**Directions for this task:** Word for word, transcribe the data below from the line with "key = jax.random.key(seed)" to the line with "(N_SSD_LAYERS, DEC_BATCH, SSD_CONV_K", keeping both of those lines.

Top of Exercise data

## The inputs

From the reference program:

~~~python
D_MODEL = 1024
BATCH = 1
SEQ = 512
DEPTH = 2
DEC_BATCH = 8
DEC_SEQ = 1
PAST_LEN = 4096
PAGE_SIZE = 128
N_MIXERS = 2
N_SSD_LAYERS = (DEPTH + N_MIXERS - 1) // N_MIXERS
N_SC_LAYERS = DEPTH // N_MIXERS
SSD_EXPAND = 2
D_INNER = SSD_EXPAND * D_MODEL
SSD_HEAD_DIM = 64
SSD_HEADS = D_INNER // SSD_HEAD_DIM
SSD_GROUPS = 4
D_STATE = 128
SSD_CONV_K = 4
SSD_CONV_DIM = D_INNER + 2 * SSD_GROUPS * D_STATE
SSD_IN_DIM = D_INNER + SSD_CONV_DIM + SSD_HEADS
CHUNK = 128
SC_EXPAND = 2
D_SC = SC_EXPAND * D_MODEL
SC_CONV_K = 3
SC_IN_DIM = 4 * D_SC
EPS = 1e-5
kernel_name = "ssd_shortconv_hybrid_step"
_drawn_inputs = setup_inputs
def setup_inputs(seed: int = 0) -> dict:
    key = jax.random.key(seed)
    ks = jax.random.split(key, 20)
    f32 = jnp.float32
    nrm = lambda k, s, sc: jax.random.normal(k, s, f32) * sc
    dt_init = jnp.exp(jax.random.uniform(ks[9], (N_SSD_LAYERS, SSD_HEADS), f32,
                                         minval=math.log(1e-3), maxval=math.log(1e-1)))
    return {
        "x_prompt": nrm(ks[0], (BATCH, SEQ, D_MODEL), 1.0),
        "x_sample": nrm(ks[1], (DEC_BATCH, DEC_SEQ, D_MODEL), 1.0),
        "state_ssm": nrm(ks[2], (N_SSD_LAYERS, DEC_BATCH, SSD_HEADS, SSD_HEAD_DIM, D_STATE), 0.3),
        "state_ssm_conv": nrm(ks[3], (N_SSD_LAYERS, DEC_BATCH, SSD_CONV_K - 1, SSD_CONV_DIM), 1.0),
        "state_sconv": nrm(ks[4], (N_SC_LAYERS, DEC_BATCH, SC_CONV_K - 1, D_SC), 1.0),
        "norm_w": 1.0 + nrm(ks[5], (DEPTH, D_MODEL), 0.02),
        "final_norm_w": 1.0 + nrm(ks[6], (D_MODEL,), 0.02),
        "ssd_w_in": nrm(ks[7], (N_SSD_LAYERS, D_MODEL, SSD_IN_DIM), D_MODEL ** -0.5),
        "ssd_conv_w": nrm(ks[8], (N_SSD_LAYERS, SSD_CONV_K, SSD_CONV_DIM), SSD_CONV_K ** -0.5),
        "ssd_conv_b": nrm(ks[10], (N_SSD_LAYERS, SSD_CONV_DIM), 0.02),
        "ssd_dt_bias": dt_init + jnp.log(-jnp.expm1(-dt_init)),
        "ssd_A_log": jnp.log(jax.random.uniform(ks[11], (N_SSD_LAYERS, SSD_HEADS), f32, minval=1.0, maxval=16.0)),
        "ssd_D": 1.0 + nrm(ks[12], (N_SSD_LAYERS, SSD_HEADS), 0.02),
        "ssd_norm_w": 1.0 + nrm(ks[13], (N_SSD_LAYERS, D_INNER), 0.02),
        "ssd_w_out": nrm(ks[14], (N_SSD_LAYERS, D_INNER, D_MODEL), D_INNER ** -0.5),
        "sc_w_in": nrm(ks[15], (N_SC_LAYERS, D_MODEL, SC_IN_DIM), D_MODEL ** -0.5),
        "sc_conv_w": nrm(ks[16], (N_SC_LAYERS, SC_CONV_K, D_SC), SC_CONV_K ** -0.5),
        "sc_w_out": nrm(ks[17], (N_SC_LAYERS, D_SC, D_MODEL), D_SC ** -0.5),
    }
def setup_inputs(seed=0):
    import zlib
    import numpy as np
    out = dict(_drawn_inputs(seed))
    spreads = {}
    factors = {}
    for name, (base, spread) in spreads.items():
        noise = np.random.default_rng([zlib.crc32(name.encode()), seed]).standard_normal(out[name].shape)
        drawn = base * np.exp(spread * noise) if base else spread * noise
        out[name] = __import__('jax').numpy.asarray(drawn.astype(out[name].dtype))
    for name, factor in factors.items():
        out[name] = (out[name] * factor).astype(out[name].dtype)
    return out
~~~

Bottom of Exercise data
Top of Exercise data

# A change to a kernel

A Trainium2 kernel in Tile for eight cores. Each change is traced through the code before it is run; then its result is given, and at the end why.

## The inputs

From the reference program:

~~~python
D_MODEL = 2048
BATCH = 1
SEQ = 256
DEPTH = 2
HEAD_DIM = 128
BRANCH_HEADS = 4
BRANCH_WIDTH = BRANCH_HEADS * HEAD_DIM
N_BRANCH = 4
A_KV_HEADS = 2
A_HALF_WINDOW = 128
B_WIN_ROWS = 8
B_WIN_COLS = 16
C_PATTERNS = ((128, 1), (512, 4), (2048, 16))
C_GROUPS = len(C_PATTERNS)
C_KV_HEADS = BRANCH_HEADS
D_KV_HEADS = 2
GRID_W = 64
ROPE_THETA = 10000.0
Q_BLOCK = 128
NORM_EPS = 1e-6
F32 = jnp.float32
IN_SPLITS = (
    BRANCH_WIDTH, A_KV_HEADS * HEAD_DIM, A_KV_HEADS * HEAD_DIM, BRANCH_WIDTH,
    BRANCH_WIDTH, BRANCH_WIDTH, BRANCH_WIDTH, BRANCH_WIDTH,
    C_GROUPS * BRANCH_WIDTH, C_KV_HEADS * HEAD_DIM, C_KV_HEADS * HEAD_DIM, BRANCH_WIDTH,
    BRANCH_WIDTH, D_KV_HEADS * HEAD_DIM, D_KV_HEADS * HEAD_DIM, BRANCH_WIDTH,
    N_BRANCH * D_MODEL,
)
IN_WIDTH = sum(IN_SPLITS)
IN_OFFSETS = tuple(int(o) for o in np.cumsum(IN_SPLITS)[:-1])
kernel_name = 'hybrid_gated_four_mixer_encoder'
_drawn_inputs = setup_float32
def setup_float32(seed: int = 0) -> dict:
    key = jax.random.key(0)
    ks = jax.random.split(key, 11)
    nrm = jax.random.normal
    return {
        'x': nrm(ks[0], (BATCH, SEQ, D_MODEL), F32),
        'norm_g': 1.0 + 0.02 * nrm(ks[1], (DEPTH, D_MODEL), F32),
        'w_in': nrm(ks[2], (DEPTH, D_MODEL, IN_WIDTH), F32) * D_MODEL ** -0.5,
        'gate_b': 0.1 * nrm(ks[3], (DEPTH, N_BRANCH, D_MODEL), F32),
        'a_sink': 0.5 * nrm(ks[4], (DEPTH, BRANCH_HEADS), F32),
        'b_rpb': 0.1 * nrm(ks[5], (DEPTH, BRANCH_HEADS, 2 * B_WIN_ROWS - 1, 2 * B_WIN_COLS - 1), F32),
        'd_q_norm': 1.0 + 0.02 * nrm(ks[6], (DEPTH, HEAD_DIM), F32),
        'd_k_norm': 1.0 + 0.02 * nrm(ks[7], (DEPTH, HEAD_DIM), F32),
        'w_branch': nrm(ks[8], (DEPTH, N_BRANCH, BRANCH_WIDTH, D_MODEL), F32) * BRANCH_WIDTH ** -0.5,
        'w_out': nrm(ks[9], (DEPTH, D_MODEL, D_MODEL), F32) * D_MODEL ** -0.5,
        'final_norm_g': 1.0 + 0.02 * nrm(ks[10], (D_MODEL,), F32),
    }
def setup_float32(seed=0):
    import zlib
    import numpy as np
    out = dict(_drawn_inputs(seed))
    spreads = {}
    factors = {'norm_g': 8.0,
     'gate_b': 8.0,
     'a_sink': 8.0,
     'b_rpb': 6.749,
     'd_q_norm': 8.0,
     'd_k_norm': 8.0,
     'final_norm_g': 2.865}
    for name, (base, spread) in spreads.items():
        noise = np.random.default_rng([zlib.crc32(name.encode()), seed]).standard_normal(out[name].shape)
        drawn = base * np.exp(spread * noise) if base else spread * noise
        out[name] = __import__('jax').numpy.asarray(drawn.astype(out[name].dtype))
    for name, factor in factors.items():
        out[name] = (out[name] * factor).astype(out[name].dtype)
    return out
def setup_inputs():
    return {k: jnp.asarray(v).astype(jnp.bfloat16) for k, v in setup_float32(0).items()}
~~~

Bottom of Exercise data

**Answer section:**
    key = jax.random.key(seed)
    ks = jax.random.split(key, 20)
    f32 = jnp.float32
    nrm = lambda k, s, sc: jax.random.normal(k, s, f32) * sc
    dt_init = jnp.exp(jax.random.uniform(ks[9], (N_SSD_LAYERS, SSD_HEADS), f32,
                                         minval=math.log(1e-3), maxval=math.log(1e-1)))
    return {
        "x_prompt": nrm(ks[0], (BATCH, SEQ, D_MODEL), 1.0),
        "x_sample": nrm(ks[1], (DEC_BATCH, DEC_SEQ, D_MODEL), 1.0),
        "state_ssm": nrm(ks[2], (N_SSD_LAYERS, DEC_BATCH, SSD_HEADS, SSD_HEAD_DIM, D_STATE), 0.3),
        "state_ssm_conv": nrm(ks[3], (N_SSD_LAYERS, DEC_BATCH, SSD_CONV_K - 1, SSD_CONV_DIM), 1.0),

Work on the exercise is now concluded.